> AIM OF THE EXERCISE
Go through the data below line by line. Give only the number of lines that contain "stall".

*** LISTED ENTRIES Section Begins ***

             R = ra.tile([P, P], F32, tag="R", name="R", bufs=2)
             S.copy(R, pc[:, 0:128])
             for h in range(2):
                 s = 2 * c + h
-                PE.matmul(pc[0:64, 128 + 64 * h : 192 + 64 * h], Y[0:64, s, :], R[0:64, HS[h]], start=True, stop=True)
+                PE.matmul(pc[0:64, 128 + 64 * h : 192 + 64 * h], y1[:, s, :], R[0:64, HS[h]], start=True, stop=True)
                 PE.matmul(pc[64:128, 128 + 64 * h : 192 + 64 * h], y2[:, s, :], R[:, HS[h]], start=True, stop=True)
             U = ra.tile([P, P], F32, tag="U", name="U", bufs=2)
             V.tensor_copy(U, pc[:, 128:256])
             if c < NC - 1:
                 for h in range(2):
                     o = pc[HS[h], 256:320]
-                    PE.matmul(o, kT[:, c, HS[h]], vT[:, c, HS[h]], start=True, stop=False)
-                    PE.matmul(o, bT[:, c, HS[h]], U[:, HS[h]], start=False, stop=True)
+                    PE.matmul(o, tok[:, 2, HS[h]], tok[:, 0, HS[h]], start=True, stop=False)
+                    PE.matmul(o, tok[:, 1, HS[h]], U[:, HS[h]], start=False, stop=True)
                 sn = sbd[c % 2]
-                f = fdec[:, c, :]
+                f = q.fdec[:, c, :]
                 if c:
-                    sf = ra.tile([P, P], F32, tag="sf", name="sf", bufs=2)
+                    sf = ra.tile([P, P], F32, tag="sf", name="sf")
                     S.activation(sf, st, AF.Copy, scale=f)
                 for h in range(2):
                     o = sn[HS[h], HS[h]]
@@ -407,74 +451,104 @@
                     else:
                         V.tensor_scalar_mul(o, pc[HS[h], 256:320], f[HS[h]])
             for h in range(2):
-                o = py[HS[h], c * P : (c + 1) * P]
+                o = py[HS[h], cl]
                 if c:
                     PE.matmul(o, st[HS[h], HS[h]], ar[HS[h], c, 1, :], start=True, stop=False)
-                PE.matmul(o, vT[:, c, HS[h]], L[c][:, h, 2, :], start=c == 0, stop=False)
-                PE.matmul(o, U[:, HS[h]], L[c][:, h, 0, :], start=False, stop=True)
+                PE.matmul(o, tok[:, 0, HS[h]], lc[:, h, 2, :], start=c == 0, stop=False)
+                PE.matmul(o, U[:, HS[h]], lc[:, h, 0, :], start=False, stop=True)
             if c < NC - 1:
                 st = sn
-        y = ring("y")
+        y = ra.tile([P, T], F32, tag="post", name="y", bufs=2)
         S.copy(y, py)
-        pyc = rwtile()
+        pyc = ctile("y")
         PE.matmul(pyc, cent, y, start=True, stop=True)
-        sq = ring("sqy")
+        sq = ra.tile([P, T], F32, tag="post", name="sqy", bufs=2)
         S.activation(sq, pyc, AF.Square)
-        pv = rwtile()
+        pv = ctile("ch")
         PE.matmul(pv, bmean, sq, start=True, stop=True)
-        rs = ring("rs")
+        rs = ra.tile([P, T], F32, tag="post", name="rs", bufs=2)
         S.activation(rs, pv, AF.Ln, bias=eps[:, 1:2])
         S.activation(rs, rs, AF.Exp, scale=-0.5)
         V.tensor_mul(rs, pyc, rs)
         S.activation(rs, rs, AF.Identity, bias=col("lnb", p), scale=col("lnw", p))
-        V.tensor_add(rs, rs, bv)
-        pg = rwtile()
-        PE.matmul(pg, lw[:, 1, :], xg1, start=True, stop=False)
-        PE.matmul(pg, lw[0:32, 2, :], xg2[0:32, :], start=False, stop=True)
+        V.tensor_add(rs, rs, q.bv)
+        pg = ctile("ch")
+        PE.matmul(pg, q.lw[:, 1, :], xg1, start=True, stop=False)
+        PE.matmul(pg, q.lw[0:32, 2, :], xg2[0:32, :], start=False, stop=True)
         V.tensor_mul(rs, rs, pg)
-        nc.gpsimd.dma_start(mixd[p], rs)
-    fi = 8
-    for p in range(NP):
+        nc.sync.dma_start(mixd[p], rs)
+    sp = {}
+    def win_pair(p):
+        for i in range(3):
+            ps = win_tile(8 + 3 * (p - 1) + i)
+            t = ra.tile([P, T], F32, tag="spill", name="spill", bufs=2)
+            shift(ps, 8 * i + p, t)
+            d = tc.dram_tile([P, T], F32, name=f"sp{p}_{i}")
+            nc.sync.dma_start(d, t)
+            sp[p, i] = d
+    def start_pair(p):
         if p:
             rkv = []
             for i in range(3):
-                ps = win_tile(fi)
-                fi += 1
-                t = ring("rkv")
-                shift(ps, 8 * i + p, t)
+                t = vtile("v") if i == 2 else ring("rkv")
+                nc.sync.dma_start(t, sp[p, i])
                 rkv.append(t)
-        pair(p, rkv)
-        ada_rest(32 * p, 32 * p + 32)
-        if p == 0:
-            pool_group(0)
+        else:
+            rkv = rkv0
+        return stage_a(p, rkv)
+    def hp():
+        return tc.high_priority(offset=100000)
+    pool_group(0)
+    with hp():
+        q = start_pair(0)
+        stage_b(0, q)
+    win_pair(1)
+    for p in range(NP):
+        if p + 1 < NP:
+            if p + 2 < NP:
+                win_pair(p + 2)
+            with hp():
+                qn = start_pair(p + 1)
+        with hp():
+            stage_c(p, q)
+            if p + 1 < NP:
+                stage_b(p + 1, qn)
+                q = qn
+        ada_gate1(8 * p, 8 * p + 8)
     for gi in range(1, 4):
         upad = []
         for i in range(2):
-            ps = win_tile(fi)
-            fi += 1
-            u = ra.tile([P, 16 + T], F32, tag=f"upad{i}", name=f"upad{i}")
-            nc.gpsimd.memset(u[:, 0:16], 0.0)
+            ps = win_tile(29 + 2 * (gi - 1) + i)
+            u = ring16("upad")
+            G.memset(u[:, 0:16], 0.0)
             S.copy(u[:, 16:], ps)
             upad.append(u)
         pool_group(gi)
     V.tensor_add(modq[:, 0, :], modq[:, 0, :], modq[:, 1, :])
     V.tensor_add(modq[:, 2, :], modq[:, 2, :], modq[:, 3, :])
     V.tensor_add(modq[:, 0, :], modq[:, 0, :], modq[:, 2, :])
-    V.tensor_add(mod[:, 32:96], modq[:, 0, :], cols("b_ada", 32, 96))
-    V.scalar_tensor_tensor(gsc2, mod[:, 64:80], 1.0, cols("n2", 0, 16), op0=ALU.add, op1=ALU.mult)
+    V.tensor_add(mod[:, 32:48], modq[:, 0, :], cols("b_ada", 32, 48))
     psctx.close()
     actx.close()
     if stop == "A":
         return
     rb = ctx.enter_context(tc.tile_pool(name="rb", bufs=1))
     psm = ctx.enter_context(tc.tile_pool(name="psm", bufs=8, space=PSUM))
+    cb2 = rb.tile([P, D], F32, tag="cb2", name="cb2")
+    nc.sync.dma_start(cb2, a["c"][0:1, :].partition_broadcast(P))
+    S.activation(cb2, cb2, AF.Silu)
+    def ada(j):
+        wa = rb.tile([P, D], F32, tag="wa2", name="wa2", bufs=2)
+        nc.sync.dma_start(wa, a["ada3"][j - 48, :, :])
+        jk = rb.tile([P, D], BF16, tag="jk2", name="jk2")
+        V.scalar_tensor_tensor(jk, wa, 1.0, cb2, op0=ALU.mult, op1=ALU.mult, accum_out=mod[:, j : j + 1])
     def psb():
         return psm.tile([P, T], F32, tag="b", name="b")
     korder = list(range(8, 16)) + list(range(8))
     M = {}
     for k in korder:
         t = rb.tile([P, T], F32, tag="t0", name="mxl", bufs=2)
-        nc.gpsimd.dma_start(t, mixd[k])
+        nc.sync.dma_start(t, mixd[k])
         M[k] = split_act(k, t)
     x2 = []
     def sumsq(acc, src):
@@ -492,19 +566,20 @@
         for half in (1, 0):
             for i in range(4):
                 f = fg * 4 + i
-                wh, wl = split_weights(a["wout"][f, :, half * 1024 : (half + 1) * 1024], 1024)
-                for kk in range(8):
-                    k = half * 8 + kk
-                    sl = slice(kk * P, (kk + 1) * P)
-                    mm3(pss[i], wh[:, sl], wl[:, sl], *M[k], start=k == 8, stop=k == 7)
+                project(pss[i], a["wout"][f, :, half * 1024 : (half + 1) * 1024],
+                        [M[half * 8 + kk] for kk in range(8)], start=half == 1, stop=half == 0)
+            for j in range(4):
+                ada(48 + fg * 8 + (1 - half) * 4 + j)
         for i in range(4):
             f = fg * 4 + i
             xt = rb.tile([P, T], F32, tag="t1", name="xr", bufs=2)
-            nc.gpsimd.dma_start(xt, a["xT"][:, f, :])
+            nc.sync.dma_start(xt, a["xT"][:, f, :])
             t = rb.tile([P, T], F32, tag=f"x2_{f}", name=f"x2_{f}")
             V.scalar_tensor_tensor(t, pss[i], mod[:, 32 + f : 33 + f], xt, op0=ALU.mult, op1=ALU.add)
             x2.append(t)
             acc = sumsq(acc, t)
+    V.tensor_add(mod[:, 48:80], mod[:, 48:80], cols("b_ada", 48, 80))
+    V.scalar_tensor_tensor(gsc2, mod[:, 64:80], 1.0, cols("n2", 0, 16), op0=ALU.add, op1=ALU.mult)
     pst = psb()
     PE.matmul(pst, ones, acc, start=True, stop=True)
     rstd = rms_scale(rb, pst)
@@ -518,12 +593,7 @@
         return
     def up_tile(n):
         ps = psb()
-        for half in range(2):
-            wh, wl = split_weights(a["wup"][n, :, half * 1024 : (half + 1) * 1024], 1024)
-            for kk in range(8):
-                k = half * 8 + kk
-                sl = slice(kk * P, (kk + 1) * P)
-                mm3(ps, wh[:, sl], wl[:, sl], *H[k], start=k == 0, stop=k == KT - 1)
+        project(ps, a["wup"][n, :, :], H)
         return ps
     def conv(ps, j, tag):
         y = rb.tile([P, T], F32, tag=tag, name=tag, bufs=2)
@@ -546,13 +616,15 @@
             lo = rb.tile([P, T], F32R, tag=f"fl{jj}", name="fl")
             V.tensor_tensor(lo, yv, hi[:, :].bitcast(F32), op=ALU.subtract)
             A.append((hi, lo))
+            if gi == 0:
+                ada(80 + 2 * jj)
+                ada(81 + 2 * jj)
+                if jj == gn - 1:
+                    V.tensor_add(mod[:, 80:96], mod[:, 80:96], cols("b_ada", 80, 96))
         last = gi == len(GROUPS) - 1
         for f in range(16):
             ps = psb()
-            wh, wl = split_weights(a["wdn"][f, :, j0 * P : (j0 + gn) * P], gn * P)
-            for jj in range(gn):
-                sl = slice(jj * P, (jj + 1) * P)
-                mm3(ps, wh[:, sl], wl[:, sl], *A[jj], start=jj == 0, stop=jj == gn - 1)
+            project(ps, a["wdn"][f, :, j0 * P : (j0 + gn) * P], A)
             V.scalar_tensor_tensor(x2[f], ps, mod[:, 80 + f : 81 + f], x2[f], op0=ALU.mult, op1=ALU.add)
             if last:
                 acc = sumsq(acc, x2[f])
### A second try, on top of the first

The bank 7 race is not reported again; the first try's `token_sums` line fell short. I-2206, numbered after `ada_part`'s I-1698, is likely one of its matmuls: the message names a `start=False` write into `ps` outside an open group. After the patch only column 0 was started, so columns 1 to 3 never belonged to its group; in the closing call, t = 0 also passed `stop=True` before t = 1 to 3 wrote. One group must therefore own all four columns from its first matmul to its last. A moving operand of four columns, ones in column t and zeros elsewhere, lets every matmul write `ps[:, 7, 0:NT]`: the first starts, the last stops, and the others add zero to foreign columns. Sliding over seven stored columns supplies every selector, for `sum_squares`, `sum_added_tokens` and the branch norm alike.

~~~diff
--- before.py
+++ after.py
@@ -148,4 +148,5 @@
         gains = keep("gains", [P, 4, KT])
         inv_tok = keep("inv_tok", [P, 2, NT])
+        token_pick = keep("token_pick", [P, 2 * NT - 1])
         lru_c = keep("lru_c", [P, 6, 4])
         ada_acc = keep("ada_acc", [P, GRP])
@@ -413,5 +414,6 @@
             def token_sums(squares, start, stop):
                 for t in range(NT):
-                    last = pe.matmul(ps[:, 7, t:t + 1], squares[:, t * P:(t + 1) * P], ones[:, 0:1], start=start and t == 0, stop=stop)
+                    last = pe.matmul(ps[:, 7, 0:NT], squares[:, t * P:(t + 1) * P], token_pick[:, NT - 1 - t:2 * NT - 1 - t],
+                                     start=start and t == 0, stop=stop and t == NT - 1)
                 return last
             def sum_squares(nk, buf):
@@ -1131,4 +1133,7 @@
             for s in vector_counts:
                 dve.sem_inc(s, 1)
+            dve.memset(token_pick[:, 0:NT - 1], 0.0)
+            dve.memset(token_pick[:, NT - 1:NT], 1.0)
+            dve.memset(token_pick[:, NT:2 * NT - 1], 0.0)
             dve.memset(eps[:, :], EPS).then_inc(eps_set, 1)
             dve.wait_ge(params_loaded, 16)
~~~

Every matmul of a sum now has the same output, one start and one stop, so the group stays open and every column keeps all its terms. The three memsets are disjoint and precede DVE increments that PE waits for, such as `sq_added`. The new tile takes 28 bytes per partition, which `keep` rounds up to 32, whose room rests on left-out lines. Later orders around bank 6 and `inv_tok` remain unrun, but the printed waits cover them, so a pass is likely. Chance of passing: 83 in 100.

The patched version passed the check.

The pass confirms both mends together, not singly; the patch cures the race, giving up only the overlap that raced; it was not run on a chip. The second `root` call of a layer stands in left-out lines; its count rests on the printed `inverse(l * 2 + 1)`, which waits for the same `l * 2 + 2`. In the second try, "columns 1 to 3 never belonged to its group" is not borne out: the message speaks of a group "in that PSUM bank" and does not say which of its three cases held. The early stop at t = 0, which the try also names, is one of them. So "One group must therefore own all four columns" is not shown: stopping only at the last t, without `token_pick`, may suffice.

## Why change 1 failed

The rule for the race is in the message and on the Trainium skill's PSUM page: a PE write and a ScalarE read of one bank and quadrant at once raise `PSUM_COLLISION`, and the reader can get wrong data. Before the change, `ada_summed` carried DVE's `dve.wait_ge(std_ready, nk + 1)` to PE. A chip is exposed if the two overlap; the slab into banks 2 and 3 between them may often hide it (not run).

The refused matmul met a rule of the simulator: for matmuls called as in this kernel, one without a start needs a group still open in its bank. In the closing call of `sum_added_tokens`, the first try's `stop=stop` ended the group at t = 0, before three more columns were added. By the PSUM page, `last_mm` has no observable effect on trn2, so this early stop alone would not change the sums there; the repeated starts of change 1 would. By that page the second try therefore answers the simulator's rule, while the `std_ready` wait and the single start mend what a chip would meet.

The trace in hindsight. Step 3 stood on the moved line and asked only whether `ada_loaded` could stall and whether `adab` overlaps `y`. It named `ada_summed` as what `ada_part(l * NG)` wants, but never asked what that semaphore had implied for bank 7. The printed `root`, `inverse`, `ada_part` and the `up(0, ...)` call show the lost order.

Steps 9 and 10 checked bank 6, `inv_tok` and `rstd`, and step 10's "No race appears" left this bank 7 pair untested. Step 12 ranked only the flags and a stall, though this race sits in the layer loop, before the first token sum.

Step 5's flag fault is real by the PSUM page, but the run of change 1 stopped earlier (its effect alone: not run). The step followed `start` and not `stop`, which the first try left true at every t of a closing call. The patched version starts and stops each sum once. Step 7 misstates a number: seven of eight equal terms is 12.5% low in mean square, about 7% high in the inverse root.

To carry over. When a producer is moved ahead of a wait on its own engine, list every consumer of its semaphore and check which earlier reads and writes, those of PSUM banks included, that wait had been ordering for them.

*** LISTED ENTRIES Section Ends ***

> EXERCISE SOLUTION
2